## PROMPT
Restate word for word the entries below, starting with the line with "- the two waits" and continuing through the line with "- 3.1 us of". Include both of those lines and no others.

Stored items from a collection
+++++

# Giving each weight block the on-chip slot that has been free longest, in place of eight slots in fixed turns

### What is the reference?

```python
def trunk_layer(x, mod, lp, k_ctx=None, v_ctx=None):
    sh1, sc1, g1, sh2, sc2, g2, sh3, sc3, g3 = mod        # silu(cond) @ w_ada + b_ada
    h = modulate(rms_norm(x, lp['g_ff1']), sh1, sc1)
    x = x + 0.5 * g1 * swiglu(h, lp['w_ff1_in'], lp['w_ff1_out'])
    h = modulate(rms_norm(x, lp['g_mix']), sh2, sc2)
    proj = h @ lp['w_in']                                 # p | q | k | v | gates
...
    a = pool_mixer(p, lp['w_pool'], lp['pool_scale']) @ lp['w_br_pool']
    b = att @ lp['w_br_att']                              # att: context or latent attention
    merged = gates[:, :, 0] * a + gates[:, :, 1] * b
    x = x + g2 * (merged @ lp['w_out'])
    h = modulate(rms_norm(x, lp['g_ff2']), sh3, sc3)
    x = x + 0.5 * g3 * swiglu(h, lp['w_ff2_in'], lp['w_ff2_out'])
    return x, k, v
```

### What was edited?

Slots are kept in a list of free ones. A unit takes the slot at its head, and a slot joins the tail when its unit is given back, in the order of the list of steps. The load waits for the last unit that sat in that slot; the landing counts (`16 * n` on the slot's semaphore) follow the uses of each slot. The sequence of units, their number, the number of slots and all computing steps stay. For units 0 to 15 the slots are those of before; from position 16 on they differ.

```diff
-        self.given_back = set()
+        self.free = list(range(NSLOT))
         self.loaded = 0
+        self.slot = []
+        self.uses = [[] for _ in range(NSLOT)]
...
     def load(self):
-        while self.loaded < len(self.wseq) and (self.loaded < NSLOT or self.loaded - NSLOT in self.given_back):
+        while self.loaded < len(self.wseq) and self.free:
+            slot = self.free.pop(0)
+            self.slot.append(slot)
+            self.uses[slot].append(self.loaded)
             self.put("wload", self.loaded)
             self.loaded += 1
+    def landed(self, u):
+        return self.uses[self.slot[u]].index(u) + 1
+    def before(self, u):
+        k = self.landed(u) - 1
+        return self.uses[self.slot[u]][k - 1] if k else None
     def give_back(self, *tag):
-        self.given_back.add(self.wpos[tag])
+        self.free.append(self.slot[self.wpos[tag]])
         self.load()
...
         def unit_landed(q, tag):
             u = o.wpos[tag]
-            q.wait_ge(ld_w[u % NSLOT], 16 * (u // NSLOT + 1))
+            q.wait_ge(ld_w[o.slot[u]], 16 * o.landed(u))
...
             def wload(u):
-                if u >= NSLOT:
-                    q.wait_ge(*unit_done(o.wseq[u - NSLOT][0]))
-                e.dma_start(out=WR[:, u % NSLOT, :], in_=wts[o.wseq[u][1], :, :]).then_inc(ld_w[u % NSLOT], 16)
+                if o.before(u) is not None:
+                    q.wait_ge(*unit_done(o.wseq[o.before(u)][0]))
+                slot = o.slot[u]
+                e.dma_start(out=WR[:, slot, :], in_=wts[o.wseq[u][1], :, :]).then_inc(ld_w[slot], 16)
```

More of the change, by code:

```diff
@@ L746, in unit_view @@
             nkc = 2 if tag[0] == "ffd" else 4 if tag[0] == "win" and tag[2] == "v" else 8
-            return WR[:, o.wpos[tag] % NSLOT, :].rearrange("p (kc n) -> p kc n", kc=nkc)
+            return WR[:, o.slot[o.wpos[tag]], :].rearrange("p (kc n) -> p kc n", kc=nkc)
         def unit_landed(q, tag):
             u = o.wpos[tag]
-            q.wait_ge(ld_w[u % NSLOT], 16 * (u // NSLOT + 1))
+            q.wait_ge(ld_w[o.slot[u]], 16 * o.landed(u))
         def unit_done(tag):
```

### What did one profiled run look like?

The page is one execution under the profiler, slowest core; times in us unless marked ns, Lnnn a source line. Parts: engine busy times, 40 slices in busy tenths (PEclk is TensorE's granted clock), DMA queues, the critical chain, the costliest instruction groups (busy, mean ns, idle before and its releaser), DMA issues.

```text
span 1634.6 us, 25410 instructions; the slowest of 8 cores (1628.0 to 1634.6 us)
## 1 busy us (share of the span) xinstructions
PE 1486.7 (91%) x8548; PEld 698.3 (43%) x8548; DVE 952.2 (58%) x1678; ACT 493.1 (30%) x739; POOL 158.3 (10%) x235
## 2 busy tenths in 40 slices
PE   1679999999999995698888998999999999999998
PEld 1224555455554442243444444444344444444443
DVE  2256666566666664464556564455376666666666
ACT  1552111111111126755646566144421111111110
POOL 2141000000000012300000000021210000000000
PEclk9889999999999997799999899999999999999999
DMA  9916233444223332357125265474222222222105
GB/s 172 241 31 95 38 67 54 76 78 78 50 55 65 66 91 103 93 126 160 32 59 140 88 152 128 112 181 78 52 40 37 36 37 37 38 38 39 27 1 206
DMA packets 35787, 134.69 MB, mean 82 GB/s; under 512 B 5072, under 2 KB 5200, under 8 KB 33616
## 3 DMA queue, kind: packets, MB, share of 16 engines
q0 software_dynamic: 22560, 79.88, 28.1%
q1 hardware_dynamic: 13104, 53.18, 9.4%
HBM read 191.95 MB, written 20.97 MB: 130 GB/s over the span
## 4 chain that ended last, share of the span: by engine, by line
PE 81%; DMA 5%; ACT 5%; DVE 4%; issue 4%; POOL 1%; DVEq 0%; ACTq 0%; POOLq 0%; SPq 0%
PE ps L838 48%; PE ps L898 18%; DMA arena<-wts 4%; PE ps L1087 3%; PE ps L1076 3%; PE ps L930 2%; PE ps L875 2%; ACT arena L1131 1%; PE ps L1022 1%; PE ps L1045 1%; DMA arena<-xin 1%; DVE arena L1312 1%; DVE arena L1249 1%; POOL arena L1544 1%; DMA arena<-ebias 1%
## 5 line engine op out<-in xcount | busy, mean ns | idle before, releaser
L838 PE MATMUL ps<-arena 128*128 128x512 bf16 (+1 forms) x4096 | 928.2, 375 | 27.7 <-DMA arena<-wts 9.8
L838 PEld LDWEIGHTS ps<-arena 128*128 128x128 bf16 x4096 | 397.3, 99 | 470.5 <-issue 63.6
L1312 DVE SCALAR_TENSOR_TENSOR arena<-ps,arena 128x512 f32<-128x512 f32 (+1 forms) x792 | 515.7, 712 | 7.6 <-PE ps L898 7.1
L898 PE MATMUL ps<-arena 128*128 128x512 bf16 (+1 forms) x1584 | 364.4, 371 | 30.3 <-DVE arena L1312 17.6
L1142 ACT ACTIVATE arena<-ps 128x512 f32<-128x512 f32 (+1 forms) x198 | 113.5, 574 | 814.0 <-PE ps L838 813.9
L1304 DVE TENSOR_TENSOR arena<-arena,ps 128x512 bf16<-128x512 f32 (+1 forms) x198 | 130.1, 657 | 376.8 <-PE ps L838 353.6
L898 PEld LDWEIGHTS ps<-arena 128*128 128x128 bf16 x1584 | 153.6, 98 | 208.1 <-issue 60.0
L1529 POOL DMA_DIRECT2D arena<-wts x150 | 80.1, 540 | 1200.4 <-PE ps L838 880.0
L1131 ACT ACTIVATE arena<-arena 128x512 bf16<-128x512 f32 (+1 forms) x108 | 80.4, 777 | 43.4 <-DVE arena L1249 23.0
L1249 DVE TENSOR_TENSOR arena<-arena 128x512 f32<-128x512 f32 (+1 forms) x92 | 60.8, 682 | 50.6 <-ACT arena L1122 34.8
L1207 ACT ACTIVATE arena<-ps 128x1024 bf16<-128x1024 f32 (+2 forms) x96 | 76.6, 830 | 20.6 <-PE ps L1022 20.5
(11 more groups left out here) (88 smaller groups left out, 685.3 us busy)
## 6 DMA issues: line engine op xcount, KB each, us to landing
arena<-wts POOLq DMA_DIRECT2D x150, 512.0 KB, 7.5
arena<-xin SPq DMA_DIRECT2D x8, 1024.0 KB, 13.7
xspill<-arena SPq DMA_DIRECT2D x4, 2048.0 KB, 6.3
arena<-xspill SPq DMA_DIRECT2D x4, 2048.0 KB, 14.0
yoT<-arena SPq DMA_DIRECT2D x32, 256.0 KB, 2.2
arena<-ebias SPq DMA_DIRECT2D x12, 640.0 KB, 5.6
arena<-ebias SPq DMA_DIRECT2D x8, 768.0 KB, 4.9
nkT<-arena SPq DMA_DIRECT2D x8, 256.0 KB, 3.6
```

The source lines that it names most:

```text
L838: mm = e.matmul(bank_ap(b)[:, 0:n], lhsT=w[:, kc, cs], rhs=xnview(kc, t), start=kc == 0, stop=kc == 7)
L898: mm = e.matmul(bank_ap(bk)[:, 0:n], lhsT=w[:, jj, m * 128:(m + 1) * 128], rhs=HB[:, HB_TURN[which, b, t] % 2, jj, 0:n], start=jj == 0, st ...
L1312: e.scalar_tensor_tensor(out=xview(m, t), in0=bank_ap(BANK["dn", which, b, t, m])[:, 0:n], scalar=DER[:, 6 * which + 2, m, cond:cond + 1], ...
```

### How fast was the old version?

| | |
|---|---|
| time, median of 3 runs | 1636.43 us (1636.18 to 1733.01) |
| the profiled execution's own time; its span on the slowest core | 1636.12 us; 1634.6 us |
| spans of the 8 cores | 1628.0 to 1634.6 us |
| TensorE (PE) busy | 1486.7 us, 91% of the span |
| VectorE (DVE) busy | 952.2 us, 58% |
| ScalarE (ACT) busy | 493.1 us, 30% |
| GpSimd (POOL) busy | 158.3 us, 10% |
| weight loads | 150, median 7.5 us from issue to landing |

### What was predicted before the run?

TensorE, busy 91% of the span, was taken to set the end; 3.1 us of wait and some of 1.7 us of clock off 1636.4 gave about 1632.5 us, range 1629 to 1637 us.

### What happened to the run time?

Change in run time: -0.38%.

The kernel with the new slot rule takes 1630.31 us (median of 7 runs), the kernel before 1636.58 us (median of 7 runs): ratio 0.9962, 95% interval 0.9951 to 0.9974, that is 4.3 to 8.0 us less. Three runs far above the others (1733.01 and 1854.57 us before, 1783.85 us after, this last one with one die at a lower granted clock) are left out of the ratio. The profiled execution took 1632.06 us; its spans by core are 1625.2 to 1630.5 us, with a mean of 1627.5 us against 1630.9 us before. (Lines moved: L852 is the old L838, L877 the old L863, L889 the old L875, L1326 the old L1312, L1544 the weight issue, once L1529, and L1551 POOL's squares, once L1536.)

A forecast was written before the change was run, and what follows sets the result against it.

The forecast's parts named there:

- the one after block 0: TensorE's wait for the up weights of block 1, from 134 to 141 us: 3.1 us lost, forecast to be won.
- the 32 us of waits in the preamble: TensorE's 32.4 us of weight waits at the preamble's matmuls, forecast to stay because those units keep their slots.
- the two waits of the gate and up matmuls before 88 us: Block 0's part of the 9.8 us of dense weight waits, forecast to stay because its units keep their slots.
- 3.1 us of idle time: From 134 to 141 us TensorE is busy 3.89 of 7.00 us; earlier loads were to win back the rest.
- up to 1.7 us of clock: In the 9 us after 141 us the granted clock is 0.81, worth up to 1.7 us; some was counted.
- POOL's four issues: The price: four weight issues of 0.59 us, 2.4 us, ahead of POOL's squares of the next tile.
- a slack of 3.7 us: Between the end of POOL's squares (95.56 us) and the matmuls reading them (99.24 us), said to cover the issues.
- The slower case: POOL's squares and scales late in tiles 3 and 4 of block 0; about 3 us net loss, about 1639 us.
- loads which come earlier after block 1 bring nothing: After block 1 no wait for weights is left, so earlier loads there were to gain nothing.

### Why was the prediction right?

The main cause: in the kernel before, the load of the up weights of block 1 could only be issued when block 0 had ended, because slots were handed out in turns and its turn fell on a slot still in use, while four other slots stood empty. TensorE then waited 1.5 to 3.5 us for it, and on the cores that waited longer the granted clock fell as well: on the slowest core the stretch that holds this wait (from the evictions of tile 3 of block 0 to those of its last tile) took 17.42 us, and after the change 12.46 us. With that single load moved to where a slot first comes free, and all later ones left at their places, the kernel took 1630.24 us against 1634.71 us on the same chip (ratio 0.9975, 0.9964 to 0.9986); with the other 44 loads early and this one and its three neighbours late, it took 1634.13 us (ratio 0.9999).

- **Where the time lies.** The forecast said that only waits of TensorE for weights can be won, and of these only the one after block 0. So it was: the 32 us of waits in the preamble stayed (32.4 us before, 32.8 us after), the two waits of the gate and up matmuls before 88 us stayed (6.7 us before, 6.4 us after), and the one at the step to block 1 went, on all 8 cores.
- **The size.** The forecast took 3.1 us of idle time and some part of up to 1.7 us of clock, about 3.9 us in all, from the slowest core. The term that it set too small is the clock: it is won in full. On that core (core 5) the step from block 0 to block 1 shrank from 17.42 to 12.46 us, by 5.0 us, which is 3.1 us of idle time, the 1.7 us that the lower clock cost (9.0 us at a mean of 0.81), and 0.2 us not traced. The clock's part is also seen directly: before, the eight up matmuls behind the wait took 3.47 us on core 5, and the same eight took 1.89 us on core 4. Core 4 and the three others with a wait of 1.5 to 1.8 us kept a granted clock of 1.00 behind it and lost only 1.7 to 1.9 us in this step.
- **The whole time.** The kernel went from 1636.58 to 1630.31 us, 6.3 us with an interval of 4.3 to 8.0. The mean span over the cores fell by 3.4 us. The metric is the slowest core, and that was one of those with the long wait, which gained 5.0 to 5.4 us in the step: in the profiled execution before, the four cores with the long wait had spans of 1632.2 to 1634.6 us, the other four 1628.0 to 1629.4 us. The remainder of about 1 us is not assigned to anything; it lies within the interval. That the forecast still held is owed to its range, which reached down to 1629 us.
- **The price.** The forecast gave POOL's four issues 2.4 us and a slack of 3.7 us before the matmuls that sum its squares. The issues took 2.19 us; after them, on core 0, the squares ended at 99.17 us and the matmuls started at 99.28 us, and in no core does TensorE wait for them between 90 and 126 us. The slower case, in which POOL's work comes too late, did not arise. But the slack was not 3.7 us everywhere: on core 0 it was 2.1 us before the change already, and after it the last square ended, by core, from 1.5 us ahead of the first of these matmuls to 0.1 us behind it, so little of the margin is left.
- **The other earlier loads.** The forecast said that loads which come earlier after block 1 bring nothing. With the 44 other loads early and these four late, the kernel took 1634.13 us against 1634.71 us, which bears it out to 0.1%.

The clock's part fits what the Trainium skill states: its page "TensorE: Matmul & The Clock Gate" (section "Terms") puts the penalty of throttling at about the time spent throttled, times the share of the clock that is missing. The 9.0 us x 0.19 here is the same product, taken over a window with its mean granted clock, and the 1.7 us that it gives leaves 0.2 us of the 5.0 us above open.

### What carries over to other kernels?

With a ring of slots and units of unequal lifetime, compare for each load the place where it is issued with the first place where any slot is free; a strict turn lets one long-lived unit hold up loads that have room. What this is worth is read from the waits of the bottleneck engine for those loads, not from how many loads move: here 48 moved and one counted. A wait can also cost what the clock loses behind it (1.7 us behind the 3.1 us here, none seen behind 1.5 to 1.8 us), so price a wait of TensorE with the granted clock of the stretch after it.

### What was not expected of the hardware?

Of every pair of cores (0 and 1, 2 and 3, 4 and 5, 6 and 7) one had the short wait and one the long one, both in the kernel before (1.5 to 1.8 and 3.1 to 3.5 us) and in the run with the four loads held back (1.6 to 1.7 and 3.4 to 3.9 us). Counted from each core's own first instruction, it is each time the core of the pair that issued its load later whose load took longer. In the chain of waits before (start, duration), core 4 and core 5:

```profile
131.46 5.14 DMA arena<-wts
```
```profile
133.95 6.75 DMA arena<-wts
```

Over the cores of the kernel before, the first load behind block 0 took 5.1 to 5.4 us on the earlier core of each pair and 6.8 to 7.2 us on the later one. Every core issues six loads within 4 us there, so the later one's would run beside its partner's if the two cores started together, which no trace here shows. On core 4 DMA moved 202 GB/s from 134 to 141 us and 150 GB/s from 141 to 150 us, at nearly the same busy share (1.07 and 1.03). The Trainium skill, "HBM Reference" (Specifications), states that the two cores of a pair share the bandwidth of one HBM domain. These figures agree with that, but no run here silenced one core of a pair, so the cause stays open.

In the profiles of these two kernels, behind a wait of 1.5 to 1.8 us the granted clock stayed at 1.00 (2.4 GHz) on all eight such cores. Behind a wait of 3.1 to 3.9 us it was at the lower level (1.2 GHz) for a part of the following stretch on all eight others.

+++++

## TASK SOLUTION
- the two waits of the gate and up matmuls before 88 us: Block 0's part of the 9.8 us of dense weight waits, forecast to stay because its units keep their slots.
- 3.1 us of idle time: From 134 to 141 us TensorE is busy 3.89 of 7.00 us; earlier loads were to win back the rest.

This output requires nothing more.